• _Task goal_
The answer must be the complete listing, reproduced exactly.

◆ ◆ ◆ ◆ ◆ ◆ ◆

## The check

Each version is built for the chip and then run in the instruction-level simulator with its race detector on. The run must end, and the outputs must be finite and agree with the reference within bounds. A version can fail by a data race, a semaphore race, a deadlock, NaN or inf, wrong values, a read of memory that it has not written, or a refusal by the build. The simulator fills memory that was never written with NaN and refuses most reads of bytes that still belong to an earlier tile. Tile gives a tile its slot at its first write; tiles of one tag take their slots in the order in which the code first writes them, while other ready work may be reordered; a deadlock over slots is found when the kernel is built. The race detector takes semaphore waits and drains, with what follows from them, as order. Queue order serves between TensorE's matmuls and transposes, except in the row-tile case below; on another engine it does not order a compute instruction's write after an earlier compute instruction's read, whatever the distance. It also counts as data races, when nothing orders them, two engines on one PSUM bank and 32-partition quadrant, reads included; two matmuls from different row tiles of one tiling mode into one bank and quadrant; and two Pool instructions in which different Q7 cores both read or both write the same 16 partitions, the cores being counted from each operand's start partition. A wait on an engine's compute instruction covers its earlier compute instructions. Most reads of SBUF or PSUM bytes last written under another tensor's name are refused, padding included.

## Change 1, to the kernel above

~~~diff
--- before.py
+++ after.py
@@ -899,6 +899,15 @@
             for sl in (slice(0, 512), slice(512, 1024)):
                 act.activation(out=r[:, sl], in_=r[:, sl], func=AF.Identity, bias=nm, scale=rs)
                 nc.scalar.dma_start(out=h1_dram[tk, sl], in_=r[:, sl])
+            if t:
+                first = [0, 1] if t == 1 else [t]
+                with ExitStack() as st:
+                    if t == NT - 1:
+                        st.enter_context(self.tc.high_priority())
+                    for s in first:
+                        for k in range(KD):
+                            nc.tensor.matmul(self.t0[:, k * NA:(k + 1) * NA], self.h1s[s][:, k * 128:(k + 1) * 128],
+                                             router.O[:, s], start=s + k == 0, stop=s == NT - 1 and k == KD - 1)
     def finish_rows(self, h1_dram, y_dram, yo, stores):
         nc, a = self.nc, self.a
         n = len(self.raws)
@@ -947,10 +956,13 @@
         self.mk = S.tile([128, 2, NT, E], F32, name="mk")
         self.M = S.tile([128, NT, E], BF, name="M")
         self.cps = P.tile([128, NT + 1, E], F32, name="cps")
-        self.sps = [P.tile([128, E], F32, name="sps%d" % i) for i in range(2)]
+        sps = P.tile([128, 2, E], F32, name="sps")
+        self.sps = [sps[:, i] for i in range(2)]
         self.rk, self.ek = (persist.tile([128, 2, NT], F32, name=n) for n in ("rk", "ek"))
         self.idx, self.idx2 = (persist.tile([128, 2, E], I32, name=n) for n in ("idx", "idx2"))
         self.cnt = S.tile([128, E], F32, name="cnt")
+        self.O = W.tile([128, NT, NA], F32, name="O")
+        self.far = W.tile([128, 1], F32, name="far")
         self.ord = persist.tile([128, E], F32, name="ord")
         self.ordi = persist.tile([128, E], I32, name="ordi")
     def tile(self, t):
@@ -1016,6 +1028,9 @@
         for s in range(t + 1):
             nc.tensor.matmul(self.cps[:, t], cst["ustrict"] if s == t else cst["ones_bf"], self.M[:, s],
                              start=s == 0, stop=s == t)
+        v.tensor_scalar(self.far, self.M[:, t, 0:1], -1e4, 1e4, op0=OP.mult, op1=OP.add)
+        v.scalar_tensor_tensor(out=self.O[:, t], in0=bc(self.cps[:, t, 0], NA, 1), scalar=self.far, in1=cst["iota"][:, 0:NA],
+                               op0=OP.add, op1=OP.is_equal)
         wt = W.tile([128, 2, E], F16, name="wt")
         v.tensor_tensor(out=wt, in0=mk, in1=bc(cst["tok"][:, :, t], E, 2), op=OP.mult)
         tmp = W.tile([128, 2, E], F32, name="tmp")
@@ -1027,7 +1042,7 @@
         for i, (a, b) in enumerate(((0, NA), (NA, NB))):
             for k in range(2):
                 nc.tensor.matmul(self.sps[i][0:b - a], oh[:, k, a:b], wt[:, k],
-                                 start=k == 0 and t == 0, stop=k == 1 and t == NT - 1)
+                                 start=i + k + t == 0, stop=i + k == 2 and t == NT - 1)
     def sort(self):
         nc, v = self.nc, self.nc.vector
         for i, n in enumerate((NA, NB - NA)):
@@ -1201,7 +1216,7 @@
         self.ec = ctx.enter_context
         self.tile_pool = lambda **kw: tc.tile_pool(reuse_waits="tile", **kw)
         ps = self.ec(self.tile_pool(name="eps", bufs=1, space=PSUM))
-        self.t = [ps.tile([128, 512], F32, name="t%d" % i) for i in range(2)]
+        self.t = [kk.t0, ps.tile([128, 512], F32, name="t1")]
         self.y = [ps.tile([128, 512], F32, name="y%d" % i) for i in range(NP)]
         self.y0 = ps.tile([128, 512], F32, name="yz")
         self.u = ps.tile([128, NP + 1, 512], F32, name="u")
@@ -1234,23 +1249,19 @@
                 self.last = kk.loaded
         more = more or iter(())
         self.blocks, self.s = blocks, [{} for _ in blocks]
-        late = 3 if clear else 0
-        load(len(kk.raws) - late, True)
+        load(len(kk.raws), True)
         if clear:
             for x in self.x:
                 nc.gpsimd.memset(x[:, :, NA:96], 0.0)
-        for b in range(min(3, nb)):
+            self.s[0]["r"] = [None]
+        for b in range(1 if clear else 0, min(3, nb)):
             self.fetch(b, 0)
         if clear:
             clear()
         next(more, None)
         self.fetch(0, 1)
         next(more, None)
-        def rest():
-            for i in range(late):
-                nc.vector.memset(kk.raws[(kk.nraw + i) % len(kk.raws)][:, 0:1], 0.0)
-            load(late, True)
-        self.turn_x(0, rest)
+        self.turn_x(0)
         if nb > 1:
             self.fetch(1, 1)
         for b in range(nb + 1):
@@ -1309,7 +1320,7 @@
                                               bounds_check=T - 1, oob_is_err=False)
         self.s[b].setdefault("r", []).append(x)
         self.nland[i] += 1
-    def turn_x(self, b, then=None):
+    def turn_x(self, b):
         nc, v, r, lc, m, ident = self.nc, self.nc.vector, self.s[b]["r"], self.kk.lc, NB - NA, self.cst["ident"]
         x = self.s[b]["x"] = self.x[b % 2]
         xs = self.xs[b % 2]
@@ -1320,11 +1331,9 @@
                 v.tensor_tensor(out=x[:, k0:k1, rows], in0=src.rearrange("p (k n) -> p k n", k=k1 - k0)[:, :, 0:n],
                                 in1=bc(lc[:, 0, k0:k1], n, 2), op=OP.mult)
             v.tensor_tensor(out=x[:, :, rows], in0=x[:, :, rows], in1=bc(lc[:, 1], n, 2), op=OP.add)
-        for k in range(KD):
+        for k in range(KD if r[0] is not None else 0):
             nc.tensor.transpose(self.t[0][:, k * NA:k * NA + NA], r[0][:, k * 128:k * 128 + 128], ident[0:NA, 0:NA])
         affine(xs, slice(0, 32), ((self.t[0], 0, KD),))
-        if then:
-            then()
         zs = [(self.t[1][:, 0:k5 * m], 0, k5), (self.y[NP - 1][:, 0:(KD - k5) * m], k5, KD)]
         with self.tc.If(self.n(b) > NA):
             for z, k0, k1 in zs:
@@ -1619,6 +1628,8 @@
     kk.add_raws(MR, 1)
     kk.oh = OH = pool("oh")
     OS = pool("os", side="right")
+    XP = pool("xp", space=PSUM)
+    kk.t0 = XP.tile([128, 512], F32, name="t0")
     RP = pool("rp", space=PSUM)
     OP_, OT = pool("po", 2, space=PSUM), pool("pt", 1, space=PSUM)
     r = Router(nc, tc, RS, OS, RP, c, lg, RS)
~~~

◆ ◆ ◆ ◆ ◆ ◆ ◆

• _Response for this exercise_
## The check

Each version is built for the chip and then run in the instruction-level simulator with its race detector on. The run must end, and the outputs must be finite and agree with the reference within bounds. A version can fail by a data race, a semaphore race, a deadlock, NaN or inf, wrong values, a read of memory that it has not written, or a refusal by the build. The simulator fills memory that was never written with NaN and refuses most reads of bytes that still belong to an earlier tile. Tile gives a tile its slot at its first write; tiles of one tag take their slots in the order in which the code first writes them, while other ready work may be reordered; a deadlock over slots is found when the kernel is built. The race detector takes semaphore waits and drains, with what follows from them, as order. Queue order serves between TensorE's matmuls and transposes, except in the row-tile case below; on another engine it does not order a compute instruction's write after an earlier compute instruction's read, whatever the distance. It also counts as data races, when nothing orders them, two engines on one PSUM bank and 32-partition quadrant, reads included; two matmuls from different row tiles of one tiling mode into one bank and quadrant; and two Pool instructions in which different Q7 cores both read or both write the same 16 partitions, the cores being counted from each operand's start partition. A wait on an engine's compute instruction covers its earlier compute instructions. Most reads of SBUF or PSUM bytes last written under another tensor's name are refused, padding included.

## Change 1, to the kernel above

~~~diff
--- before.py
+++ after.py
@@ -899,6 +899,15 @@
             for sl in (slice(0, 512), slice(512, 1024)):
                 act.activation(out=r[:, sl], in_=r[:, sl], func=AF.Identity, bias=nm, scale=rs)
                 nc.scalar.dma_start(out=h1_dram[tk, sl], in_=r[:, sl])
+            if t:
+                first = [0, 1] if t == 1 else [t]
+                with ExitStack() as st:
+                    if t == NT - 1:
+                        st.enter_context(self.tc.high_priority())
+                    for s in first:
+                        for k in range(KD):
+                            nc.tensor.matmul(self.t0[:, k * NA:(k + 1) * NA], self.h1s[s][:, k * 128:(k + 1) * 128],
+                                             router.O[:, s], start=s + k == 0, stop=s == NT - 1 and k == KD - 1)
     def finish_rows(self, h1_dram, y_dram, yo, stores):
         nc, a = self.nc, self.a
         n = len(self.raws)
@@ -947,10 +956,13 @@
         self.mk = S.tile([128, 2, NT, E], F32, name="mk")
         self.M = S.tile([128, NT, E], BF, name="M")
         self.cps = P.tile([128, NT + 1, E], F32, name="cps")
-        self.sps = [P.tile([128, E], F32, name="sps%d" % i) for i in range(2)]
+        sps = P.tile([128, 2, E], F32, name="sps")
+        self.sps = [sps[:, i] for i in range(2)]
         self.rk, self.ek = (persist.tile([128, 2, NT], F32, name=n) for n in ("rk", "ek"))
         self.idx, self.idx2 = (persist.tile([128, 2, E], I32, name=n) for n in ("idx", "idx2"))
         self.cnt = S.tile([128, E], F32, name="cnt")
+        self.O = W.tile([128, NT, NA], F32, name="O")
+        self.far = W.tile([128, 1], F32, name="far")
         self.ord = persist.tile([128, E], F32, name="ord")
         self.ordi = persist.tile([128, E], I32, name="ordi")
     def tile(self, t):
@@ -1016,6 +1028,9 @@
         for s in range(t + 1):
             nc.tensor.matmul(self.cps[:, t], cst["ustrict"] if s == t else cst["ones_bf"], self.M[:, s],
                              start=s == 0, stop=s == t)
+        v.tensor_scalar(self.far, self.M[:, t, 0:1], -1e4, 1e4, op0=OP.mult, op1=OP.add)
+        v.scalar_tensor_tensor(out=self.O[:, t], in0=bc(self.cps[:, t, 0], NA, 1), scalar=self.far, in1=cst["iota"][:, 0:NA],
+                               op0=OP.add, op1=OP.is_equal)
         wt = W.tile([128, 2, E], F16, name="wt")
         v.tensor_tensor(out=wt, in0=mk, in1=bc(cst["tok"][:, :, t], E, 2), op=OP.mult)
         tmp = W.tile([128, 2, E], F32, name="tmp")
@@ -1027,7 +1042,7 @@
         for i, (a, b) in enumerate(((0, NA), (NA, NB))):
             for k in range(2):
                 nc.tensor.matmul(self.sps[i][0:b - a], oh[:, k, a:b], wt[:, k],
-                                 start=k == 0 and t == 0, stop=k == 1 and t == NT - 1)
+                                 start=i + k + t == 0, stop=i + k == 2 and t == NT - 1)
     def sort(self):
         nc, v = self.nc, self.nc.vector
         for i, n in enumerate((NA, NB - NA)):
@@ -1201,7 +1216,7 @@
         self.ec = ctx.enter_context
         self.tile_pool = lambda **kw: tc.tile_pool(reuse_waits="tile", **kw)
         ps = self.ec(self.tile_pool(name="eps", bufs=1, space=PSUM))
-        self.t = [ps.tile([128, 512], F32, name="t%d" % i) for i in range(2)]
+        self.t = [kk.t0, ps.tile([128, 512], F32, name="t1")]
         self.y = [ps.tile([128, 512], F32, name="y%d" % i) for i in range(NP)]
         self.y0 = ps.tile([128, 512], F32, name="yz")
         self.u = ps.tile([128, NP + 1, 512], F32, name="u")
@@ -1234,23 +1249,19 @@
                 self.last = kk.loaded
         more = more or iter(())
         self.blocks, self.s = blocks, [{} for _ in blocks]
-        late = 3 if clear else 0
-        load(len(kk.raws) - late, True)
+        load(len(kk.raws), True)
         if clear:
             for x in self.x:
                 nc.gpsimd.memset(x[:, :, NA:96], 0.0)
-        for b in range(min(3, nb)):
+            self.s[0]["r"] = [None]
+        for b in range(1 if clear else 0, min(3, nb)):
             self.fetch(b, 0)
         if clear:
             clear()
         next(more, None)
         self.fetch(0, 1)
         next(more, None)
-        def rest():
-            for i in range(late):
-                nc.vector.memset(kk.raws[(kk.nraw + i) % len(kk.raws)][:, 0:1], 0.0)
-            load(late, True)
-        self.turn_x(0, rest)
+        self.turn_x(0)
         if nb > 1:
             self.fetch(1, 1)
         for b in range(nb + 1):
@@ -1309,7 +1320,7 @@
                                               bounds_check=T - 1, oob_is_err=False)
         self.s[b].setdefault("r", []).append(x)
         self.nland[i] += 1
-    def turn_x(self, b, then=None):
+    def turn_x(self, b):
         nc, v, r, lc, m, ident = self.nc, self.nc.vector, self.s[b]["r"], self.kk.lc, NB - NA, self.cst["ident"]
         x = self.s[b]["x"] = self.x[b % 2]
         xs = self.xs[b % 2]
@@ -1320,11 +1331,9 @@
                 v.tensor_tensor(out=x[:, k0:k1, rows], in0=src.rearrange("p (k n) -> p k n", k=k1 - k0)[:, :, 0:n],
                                 in1=bc(lc[:, 0, k0:k1], n, 2), op=OP.mult)
             v.tensor_tensor(out=x[:, :, rows], in0=x[:, :, rows], in1=bc(lc[:, 1], n, 2), op=OP.add)
-        for k in range(KD):
+        for k in range(KD if r[0] is not None else 0):
             nc.tensor.transpose(self.t[0][:, k * NA:k * NA + NA], r[0][:, k * 128:k * 128 + 128], ident[0:NA, 0:NA])
         affine(xs, slice(0, 32), ((self.t[0], 0, KD),))
-        if then:
-            then()
         zs = [(self.t[1][:, 0:k5 * m], 0, k5), (self.y[NP - 1][:, 0:(KD - k5) * m], k5, KD)]
         with self.tc.If(self.n(b) > NA):
             for z, k0, k1 in zs:
@@ -1619,6 +1628,8 @@
     kk.add_raws(MR, 1)
     kk.oh = OH = pool("oh")
     OS = pool("os", side="right")
+    XP = pool("xp", space=PSUM)
+    kk.t0 = XP.tile([128, 512], F32, name="t0")
     RP = pool("rp", space=PSUM)
     OP_, OT = pool("po", 2, space=PSUM), pool("pt", 1, space=PSUM)
     r = Router(nc, tc, RS, OS, RP, c, lg, RS)
~~~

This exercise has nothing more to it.